Exercise>
Nothing but the lines from the one with "- The result" down to the one with "- Step 1: moving" should be returned, exactly and with both ends included, from the material below.

Input material>

□ □ □ □ □

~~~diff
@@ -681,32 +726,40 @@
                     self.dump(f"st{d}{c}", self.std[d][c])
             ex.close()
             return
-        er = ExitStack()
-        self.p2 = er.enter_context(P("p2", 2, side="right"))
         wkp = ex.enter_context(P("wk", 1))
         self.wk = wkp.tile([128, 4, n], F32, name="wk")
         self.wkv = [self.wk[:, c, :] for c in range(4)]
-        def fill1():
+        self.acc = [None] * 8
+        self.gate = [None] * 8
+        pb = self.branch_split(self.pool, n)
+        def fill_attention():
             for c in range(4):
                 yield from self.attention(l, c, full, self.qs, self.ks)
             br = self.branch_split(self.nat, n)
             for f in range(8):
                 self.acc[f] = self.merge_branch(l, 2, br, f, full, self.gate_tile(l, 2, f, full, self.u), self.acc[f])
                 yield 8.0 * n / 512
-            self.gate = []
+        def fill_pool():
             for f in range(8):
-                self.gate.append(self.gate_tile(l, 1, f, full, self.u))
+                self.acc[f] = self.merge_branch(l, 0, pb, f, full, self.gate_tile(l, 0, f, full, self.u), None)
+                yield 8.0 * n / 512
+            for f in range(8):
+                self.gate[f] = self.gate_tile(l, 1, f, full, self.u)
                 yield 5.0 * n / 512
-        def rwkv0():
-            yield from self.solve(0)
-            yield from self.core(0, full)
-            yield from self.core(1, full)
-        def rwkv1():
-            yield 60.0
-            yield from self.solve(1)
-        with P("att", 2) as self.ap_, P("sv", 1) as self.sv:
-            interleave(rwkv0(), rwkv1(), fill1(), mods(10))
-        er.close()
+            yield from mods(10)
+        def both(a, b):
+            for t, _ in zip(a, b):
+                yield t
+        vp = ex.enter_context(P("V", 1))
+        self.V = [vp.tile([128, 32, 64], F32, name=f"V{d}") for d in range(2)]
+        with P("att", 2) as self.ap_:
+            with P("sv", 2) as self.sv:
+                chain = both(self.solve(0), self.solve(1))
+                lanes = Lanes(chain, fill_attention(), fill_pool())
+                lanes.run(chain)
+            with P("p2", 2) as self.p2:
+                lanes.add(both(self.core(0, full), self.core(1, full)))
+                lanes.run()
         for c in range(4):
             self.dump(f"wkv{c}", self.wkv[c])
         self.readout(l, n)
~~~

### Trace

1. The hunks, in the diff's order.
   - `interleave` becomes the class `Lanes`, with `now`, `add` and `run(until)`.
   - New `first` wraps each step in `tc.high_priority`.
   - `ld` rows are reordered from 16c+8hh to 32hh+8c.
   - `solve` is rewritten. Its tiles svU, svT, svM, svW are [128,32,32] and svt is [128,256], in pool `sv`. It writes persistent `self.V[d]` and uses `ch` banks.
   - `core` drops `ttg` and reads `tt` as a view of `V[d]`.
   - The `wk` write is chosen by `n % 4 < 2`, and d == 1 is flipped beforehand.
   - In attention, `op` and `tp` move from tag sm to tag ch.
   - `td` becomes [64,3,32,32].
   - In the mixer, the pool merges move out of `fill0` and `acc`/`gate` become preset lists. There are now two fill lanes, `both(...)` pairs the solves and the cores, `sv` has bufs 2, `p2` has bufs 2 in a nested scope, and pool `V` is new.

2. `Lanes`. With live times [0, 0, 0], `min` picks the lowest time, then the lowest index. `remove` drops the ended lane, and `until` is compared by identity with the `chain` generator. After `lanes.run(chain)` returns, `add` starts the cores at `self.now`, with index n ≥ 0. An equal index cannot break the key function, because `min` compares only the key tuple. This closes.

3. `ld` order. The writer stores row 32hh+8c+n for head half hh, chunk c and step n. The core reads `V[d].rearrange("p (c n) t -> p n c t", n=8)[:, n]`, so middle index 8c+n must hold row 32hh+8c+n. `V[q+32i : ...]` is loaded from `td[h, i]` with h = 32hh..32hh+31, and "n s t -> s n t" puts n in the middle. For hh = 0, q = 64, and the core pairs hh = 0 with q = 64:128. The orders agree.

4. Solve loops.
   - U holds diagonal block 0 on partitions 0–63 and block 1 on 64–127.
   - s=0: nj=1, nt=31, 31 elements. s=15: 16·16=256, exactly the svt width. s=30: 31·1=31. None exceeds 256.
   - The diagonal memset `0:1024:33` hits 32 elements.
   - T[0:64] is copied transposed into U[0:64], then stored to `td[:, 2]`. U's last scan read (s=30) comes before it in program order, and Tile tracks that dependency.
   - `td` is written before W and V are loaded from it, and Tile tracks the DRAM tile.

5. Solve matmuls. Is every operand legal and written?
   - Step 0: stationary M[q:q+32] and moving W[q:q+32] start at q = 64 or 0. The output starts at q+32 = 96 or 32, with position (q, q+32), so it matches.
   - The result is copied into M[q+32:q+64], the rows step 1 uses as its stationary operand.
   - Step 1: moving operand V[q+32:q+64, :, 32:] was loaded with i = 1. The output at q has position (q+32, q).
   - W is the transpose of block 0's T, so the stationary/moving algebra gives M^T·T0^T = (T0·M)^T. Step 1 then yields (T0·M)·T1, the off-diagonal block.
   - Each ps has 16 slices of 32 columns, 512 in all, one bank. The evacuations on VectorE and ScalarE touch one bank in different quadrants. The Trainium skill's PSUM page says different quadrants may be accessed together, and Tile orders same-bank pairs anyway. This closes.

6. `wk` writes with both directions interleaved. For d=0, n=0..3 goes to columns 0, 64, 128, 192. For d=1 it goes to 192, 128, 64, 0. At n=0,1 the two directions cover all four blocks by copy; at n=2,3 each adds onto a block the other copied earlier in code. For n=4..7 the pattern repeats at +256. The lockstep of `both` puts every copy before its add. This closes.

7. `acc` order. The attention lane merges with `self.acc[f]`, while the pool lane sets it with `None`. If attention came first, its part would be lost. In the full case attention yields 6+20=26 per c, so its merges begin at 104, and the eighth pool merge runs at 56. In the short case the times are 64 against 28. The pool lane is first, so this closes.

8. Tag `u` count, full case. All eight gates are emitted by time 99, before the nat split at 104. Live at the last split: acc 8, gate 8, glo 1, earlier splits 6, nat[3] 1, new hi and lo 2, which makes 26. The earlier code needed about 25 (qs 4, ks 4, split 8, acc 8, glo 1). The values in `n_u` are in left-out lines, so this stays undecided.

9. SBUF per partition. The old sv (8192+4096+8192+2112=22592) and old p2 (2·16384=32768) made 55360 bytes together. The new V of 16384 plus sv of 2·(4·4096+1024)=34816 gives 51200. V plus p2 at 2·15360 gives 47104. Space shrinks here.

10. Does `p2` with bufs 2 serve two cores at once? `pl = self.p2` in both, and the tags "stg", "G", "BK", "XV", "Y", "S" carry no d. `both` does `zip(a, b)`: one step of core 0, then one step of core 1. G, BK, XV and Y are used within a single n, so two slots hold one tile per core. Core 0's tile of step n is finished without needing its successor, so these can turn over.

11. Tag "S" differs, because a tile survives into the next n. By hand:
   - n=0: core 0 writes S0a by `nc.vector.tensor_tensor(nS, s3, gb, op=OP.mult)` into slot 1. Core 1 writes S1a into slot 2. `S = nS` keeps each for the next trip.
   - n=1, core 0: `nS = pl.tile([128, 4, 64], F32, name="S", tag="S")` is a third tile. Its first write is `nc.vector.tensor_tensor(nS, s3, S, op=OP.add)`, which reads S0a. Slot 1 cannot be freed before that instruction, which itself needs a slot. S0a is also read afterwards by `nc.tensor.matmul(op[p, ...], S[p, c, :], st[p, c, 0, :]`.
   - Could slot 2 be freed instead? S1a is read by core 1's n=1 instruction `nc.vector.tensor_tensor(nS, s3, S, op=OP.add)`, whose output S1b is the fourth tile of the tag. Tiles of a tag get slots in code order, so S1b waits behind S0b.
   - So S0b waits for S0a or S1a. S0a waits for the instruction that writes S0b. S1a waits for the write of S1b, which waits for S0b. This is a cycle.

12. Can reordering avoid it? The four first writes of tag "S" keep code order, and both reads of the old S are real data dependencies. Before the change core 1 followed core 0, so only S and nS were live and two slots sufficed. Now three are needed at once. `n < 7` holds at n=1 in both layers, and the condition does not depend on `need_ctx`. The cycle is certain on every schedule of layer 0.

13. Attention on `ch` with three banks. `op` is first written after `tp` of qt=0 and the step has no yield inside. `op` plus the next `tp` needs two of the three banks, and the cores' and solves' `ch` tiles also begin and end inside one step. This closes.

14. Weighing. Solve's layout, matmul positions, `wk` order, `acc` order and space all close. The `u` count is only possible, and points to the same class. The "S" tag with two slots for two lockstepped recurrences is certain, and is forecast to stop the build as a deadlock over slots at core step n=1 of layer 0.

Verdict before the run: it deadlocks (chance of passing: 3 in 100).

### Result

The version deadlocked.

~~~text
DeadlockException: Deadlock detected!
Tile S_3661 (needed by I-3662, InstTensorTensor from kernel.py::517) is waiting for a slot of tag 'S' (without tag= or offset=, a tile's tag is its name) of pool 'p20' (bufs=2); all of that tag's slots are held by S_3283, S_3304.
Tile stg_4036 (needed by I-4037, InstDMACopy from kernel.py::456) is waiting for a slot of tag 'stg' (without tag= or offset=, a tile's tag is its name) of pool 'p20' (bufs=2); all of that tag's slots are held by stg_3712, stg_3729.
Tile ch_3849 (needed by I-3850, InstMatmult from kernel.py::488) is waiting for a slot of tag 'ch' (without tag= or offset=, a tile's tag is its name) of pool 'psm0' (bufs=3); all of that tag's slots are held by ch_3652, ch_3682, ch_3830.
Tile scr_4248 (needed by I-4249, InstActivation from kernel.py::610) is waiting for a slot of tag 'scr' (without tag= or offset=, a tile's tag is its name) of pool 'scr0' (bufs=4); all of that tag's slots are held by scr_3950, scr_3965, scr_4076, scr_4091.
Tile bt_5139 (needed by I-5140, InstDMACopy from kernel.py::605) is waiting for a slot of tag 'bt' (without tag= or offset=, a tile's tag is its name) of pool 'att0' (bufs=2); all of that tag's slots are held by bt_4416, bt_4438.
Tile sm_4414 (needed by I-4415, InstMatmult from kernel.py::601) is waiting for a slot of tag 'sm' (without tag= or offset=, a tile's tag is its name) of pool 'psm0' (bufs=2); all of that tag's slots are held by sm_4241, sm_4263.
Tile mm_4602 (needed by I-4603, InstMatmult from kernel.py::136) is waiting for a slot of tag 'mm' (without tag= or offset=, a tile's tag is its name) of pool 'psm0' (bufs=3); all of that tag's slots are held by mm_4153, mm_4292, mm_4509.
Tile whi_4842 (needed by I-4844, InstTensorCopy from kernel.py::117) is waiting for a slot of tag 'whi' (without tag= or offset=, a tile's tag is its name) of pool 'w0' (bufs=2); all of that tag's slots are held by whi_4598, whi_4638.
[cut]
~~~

□ □ □ □ □

Answer to the exercise>
   - The result is copied into M[q+32:q+64], the rows step 1 uses as its stationary operand.
   - Step 1: moving operand V[q+32:q+64, :, 32:] was loaded with i = 1. The output at q has position (q+32, q).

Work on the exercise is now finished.